■ RECORD SET:
▶
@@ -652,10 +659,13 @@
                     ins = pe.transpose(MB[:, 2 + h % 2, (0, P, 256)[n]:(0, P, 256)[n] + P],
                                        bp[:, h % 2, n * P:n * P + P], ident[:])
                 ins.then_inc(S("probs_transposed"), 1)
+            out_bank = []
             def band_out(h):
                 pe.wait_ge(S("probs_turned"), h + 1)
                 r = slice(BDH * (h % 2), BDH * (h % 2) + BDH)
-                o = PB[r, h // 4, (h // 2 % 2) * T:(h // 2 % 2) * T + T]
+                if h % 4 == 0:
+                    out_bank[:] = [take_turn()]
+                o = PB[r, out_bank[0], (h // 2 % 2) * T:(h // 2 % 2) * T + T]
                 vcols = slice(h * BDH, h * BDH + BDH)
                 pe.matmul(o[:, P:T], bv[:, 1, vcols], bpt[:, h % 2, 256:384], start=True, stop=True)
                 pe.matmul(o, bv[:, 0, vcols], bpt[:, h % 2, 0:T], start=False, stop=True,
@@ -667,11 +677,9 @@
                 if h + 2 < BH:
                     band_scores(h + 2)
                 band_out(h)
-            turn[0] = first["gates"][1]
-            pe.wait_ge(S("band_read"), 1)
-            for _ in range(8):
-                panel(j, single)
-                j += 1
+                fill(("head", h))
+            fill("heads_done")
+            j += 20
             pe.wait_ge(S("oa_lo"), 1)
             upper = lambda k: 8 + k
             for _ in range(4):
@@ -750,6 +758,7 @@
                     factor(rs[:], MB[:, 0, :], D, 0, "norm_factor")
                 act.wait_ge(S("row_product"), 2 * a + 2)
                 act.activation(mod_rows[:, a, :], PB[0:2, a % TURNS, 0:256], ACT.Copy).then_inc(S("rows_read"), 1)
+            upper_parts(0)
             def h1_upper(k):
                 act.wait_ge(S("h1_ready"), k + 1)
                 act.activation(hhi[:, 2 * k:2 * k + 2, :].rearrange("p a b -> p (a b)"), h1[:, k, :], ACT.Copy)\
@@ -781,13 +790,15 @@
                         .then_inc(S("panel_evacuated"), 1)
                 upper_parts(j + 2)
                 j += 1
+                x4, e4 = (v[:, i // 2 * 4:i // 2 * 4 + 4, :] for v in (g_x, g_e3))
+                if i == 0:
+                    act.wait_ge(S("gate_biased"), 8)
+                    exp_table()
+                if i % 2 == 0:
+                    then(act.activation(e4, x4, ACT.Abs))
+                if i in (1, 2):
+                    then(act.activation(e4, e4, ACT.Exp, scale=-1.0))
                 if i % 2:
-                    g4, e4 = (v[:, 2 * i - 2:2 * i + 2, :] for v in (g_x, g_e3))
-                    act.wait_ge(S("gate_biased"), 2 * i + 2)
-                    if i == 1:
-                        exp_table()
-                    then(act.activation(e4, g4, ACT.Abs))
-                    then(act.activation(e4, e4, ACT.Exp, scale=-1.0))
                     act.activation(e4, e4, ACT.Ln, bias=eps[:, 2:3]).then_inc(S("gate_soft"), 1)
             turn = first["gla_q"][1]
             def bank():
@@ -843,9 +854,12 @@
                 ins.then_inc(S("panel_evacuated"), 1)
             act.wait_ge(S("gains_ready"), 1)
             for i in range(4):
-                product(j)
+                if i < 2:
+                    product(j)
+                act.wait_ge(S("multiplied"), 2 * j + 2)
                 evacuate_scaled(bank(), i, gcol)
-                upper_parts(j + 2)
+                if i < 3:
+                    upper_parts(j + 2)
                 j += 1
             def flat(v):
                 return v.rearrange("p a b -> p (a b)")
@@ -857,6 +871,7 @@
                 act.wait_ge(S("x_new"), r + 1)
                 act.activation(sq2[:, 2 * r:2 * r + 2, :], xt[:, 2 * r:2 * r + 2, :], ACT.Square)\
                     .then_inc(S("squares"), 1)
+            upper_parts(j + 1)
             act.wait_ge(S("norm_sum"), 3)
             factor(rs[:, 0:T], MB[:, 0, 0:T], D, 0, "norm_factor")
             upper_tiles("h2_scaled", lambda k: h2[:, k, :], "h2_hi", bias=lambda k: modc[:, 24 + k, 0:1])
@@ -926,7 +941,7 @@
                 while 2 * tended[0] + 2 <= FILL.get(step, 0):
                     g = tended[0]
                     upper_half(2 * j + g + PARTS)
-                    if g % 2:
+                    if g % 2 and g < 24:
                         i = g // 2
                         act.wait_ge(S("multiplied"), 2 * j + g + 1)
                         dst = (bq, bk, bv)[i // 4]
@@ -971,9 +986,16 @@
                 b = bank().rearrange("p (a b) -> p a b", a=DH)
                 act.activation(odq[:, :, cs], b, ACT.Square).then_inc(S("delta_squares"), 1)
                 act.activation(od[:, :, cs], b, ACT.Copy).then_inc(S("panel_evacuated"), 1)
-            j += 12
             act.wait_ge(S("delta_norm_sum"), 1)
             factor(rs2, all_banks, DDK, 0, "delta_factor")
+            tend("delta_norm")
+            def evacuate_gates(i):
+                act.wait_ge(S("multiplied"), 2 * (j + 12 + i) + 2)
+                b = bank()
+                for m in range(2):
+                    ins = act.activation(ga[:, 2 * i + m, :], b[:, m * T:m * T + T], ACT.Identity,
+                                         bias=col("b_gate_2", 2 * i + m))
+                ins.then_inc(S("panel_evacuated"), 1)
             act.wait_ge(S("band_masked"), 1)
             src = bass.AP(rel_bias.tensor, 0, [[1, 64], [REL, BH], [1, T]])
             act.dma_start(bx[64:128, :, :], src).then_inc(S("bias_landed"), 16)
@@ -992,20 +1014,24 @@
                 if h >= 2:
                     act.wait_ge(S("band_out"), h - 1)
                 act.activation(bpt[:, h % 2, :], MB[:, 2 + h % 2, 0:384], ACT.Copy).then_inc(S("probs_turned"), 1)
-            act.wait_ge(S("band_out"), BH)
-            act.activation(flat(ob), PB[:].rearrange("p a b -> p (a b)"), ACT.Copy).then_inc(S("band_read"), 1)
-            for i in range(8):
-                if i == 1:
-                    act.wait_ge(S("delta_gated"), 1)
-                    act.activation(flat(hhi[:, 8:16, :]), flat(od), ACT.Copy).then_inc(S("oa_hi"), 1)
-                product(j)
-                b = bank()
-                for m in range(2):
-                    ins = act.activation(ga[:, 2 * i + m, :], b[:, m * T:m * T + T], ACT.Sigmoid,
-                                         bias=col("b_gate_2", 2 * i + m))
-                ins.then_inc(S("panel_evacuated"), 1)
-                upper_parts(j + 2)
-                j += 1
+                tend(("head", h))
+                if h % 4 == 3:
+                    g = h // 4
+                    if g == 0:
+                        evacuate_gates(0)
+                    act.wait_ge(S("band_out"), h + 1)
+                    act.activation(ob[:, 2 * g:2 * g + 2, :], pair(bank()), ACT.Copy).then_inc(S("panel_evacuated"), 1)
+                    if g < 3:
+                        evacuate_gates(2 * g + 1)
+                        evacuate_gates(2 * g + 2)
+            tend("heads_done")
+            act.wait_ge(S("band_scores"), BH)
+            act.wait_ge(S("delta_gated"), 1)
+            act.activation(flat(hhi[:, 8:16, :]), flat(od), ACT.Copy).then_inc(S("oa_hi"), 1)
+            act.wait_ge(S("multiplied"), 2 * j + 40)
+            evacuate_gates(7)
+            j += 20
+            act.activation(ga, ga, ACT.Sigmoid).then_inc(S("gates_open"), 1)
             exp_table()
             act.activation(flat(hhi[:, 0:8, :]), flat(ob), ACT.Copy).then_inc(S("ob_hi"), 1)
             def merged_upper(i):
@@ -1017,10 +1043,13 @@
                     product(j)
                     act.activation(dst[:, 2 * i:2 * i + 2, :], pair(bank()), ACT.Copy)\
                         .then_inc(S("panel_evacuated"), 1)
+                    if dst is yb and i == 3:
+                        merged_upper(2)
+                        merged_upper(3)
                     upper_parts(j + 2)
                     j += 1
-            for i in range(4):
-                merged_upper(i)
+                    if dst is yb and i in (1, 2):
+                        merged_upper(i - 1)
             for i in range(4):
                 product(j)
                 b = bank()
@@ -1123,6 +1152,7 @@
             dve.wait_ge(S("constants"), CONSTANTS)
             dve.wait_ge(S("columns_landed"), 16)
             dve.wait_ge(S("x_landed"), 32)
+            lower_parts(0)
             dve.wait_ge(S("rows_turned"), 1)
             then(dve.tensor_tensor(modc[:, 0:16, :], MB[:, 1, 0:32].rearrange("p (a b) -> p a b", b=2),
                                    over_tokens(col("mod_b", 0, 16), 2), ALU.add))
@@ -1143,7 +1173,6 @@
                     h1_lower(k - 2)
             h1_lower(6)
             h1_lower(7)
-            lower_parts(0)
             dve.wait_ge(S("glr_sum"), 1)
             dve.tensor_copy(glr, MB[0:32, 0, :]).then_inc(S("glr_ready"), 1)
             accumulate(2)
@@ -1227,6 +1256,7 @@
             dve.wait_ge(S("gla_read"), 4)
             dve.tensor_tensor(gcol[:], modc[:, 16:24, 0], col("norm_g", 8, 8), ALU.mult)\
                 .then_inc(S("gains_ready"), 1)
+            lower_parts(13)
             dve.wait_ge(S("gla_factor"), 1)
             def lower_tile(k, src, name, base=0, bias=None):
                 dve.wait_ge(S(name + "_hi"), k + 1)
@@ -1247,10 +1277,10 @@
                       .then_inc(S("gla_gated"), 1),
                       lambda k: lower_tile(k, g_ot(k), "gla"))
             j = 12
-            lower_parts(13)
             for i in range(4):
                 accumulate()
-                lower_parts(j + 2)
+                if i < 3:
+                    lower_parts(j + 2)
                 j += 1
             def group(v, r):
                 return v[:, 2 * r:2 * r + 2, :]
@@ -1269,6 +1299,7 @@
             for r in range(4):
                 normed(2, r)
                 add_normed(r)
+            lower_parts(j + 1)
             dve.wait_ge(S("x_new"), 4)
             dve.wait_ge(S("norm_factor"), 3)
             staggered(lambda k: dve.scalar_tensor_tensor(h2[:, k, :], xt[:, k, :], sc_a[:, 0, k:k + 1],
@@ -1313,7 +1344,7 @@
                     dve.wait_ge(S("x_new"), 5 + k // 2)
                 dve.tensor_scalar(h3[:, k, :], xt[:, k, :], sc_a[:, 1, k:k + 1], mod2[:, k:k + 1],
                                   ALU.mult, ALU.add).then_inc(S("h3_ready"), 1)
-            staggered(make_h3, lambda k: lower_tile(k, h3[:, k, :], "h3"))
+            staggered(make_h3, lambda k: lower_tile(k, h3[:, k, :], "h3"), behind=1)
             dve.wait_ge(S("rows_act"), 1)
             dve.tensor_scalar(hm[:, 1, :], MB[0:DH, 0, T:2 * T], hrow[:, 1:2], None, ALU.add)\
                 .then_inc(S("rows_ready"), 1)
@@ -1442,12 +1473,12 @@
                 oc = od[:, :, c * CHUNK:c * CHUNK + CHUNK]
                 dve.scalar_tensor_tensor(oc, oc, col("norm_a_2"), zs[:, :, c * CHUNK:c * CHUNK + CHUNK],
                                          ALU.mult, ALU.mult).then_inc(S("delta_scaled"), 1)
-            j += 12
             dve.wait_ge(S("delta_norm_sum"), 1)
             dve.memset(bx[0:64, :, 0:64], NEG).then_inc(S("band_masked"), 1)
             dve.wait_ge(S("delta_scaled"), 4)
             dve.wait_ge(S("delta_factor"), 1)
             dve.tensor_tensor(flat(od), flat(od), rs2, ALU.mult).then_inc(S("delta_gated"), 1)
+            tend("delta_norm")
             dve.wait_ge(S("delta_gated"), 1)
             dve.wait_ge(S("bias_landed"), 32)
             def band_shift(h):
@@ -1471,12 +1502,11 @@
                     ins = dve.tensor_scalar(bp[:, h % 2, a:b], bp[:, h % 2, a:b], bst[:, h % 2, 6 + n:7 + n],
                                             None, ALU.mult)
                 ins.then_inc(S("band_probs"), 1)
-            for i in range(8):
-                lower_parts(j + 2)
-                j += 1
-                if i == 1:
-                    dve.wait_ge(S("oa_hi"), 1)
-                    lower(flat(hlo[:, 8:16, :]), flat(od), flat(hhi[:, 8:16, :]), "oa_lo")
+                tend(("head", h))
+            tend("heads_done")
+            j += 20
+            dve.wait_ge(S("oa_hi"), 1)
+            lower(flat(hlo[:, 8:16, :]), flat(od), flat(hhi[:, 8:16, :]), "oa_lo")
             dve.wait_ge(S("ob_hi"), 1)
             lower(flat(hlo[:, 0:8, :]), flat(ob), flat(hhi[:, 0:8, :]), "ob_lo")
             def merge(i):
◀
■ WORK ITEM: Your answer should be the lines above that contain the word "pair", copied out.

■ RESULT OF THIS EXERCISE:
+                    act.activation(ob[:, 2 * g:2 * g + 2, :], pair(bank()), ACT.Copy).then_inc(S("panel_evacuated"), 1)
                     act.activation(dst[:, 2 * i:2 * i + 2, :], pair(bank()), ACT.Copy)\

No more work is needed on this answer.